TASK BRIEF>
Look for the string "four" in the data below, and copy each line that holds it.

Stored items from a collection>
########################################
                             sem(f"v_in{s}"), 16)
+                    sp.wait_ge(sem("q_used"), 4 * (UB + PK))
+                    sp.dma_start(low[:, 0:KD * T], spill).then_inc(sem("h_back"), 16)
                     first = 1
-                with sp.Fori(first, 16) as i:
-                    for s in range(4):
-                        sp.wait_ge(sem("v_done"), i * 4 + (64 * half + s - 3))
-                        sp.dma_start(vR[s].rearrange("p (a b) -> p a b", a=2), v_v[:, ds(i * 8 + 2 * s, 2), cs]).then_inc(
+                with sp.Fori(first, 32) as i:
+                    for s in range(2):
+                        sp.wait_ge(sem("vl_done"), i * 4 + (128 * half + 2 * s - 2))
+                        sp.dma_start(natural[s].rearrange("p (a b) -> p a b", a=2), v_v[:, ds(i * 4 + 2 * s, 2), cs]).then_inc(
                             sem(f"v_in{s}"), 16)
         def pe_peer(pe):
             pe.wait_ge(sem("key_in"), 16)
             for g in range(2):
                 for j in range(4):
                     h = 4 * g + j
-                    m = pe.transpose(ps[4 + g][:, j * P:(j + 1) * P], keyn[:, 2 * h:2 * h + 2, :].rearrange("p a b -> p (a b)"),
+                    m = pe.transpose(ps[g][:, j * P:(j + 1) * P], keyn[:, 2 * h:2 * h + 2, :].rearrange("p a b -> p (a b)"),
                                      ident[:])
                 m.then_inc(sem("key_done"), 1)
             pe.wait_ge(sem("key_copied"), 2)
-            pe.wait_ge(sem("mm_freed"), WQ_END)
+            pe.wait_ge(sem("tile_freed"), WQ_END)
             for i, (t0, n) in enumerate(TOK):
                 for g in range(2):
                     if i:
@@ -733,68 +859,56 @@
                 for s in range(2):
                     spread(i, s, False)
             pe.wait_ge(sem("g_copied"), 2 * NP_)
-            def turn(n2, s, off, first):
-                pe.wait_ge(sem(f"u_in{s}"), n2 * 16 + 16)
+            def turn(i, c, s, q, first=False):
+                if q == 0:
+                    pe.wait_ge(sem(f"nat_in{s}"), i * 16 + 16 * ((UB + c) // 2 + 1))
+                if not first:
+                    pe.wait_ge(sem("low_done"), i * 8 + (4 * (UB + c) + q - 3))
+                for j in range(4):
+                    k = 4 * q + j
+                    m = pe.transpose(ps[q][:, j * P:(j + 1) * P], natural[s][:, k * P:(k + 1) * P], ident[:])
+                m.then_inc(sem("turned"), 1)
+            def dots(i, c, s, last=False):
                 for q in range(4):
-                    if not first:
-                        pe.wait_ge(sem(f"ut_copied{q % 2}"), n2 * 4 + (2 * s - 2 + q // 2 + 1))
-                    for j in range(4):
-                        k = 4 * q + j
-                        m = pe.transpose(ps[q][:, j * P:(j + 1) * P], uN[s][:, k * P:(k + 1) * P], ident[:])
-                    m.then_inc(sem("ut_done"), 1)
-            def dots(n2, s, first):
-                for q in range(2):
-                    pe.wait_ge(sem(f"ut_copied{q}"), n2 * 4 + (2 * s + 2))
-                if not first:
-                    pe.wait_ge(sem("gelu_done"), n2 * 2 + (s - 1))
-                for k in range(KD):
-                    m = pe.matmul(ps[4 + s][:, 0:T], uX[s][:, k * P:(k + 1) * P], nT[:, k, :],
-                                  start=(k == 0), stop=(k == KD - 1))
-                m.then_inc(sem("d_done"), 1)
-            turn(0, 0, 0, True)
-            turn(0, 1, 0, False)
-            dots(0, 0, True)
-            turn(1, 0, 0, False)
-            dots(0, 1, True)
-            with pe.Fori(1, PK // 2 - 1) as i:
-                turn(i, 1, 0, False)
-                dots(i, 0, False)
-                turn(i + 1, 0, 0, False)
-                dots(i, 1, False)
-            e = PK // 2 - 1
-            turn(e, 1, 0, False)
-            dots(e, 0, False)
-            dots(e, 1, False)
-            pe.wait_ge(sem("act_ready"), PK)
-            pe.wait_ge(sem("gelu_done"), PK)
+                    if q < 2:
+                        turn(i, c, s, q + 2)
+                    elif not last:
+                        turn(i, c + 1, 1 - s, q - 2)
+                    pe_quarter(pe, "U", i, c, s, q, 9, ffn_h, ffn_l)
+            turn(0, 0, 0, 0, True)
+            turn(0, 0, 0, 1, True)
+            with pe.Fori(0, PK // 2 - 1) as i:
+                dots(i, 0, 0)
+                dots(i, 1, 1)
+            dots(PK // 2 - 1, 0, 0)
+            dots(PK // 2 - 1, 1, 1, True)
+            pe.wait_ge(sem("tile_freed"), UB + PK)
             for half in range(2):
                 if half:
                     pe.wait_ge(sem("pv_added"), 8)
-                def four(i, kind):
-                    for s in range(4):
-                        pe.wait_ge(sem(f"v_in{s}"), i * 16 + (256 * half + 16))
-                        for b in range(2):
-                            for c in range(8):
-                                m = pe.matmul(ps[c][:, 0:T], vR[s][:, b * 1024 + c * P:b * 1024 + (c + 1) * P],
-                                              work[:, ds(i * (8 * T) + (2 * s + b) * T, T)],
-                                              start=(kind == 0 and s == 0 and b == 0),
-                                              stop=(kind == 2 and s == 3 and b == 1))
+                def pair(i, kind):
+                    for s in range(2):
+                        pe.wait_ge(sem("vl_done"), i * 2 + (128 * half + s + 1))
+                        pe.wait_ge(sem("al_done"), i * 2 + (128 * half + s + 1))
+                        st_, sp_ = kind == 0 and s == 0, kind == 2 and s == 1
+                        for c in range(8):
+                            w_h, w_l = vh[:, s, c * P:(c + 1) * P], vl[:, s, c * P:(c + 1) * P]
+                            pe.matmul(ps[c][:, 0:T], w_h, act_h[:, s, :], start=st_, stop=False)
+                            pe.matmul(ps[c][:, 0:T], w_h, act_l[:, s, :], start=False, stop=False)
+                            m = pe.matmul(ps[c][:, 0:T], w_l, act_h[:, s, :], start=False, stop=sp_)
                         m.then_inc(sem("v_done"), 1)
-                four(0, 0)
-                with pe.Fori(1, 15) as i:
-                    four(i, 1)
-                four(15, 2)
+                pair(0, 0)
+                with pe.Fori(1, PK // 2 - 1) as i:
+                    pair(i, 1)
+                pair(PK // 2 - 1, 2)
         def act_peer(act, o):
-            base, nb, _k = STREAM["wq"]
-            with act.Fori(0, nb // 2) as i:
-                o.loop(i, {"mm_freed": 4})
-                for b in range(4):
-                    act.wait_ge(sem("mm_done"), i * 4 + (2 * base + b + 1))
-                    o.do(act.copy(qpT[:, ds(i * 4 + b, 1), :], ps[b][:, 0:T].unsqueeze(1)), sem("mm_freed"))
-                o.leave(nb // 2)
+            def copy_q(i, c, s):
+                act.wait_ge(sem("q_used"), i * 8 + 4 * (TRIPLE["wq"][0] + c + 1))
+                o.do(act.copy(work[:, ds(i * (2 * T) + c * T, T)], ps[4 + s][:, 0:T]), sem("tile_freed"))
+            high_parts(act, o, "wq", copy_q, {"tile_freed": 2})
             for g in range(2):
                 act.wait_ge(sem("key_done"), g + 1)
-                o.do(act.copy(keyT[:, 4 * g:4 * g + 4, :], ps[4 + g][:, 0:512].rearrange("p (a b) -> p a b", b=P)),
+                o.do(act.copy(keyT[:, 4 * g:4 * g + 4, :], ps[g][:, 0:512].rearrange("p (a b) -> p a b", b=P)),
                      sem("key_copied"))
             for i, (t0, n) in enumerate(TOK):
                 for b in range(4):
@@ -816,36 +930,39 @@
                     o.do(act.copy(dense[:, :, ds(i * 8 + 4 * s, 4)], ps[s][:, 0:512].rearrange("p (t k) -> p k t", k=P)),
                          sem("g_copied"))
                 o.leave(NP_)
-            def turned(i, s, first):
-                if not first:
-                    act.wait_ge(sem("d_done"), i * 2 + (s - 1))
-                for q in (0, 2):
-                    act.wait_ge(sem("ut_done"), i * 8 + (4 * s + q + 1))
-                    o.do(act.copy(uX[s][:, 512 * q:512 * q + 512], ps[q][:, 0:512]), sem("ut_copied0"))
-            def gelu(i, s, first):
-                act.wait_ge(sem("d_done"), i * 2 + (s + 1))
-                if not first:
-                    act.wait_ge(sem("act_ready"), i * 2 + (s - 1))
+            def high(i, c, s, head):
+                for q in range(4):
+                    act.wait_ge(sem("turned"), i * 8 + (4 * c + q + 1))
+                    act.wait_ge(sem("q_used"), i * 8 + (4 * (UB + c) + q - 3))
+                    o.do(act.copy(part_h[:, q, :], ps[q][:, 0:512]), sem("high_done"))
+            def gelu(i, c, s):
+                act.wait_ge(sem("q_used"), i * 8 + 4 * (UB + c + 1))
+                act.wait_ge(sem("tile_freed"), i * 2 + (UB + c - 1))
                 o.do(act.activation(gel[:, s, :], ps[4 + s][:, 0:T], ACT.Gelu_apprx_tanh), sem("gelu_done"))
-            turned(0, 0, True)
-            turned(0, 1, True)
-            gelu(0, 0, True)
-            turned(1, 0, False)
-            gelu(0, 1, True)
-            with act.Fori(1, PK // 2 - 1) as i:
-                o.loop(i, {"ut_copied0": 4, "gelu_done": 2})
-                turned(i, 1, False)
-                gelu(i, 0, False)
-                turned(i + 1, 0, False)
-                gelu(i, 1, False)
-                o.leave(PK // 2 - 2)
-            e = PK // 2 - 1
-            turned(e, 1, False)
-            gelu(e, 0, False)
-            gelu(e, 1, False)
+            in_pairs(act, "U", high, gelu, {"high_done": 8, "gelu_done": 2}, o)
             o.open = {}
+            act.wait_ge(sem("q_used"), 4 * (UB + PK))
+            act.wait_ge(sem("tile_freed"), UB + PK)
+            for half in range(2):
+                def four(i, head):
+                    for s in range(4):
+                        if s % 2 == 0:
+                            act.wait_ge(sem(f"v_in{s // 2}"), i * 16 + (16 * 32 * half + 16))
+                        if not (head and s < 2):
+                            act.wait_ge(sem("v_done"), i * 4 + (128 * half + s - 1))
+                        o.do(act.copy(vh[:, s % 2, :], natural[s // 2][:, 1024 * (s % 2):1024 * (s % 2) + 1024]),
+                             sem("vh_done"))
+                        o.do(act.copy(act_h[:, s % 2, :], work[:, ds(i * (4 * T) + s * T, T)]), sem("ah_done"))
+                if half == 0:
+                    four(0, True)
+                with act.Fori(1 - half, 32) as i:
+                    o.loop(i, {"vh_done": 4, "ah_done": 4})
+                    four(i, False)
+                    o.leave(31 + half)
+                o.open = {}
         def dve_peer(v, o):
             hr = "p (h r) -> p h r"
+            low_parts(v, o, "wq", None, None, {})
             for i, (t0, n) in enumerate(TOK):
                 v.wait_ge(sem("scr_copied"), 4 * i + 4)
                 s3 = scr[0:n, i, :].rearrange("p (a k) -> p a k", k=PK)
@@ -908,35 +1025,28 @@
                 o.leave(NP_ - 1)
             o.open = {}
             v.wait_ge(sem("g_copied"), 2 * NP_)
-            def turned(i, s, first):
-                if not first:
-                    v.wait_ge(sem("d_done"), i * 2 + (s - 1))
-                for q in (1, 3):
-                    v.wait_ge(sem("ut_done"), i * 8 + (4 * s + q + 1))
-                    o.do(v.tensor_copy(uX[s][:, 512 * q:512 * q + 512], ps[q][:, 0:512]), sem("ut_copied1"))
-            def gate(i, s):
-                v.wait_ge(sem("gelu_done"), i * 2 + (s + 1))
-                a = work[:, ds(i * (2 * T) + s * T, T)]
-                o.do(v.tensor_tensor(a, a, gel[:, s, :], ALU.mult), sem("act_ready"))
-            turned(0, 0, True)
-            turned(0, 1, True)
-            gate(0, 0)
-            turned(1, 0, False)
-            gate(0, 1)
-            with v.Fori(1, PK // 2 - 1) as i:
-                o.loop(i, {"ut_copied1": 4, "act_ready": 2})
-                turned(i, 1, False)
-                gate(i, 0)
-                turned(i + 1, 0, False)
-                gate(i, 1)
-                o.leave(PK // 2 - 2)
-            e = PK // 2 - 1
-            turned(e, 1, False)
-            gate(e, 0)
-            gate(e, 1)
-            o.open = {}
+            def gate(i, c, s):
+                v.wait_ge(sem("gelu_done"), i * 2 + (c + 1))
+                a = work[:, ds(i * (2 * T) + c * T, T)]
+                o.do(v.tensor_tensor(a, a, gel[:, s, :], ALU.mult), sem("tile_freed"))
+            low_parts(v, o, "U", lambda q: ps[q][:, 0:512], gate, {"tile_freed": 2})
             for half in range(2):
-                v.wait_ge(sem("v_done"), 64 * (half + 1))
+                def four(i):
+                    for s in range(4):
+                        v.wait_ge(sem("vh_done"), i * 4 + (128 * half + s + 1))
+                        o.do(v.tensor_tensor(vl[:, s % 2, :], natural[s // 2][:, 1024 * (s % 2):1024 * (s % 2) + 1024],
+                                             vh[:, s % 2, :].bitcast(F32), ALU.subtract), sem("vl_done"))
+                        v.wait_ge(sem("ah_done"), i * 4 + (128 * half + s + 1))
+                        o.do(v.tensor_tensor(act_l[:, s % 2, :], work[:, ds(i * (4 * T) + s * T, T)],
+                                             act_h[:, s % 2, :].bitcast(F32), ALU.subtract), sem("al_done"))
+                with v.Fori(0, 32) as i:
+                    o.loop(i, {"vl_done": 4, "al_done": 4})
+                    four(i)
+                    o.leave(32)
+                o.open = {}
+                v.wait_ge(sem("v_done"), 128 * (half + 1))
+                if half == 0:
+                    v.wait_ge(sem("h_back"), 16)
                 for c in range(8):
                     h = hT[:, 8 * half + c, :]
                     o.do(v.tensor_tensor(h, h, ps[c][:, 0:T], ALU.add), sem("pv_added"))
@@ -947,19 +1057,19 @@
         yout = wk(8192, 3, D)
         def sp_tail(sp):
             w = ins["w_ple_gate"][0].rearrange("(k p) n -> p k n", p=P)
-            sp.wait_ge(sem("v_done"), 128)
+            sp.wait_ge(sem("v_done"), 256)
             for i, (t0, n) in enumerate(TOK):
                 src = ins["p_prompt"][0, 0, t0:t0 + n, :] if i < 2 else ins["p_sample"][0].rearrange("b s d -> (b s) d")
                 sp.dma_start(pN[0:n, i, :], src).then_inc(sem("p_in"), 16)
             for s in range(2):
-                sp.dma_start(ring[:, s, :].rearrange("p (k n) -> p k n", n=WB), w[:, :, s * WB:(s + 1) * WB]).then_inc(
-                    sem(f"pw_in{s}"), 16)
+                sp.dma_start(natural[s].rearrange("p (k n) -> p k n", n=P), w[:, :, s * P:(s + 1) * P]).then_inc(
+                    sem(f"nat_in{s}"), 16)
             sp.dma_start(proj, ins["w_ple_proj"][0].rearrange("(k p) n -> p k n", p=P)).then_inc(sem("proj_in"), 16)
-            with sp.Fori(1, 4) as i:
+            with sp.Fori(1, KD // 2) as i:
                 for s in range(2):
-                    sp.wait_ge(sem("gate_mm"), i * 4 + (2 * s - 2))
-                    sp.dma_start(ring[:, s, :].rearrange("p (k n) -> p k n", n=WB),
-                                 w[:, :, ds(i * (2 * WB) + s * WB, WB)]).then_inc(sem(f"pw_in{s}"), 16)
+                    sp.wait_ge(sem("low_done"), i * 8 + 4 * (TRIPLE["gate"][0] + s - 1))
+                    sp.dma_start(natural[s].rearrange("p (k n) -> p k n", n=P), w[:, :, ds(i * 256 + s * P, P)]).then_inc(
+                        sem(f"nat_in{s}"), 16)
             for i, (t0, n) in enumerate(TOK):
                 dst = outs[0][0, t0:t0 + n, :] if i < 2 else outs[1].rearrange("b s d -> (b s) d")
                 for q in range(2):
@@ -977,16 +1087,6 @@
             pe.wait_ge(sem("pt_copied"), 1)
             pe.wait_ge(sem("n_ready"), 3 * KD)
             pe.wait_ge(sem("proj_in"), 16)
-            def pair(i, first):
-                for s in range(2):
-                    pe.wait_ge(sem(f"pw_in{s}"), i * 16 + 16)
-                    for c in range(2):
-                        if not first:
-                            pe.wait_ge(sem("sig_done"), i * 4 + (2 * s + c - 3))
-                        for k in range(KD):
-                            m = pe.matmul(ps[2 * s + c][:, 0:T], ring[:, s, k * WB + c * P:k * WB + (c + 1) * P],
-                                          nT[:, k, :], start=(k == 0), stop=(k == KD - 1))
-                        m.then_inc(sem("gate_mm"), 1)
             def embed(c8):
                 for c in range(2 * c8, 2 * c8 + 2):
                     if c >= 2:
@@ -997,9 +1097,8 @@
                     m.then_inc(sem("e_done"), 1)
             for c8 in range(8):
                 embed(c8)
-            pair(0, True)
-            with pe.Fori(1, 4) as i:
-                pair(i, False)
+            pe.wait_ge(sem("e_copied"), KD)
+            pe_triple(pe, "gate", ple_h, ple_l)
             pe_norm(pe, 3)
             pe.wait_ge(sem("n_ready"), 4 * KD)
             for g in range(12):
########################################
ANSWER SPACE>
-                def four(i, kind):
-                four(0, 0)
-                    four(i, 1)
-                four(15, 2)
+                def four(i, head):
+                    four(0, True)
+                    four(i, False)
+                def four(i):
+                    four(i)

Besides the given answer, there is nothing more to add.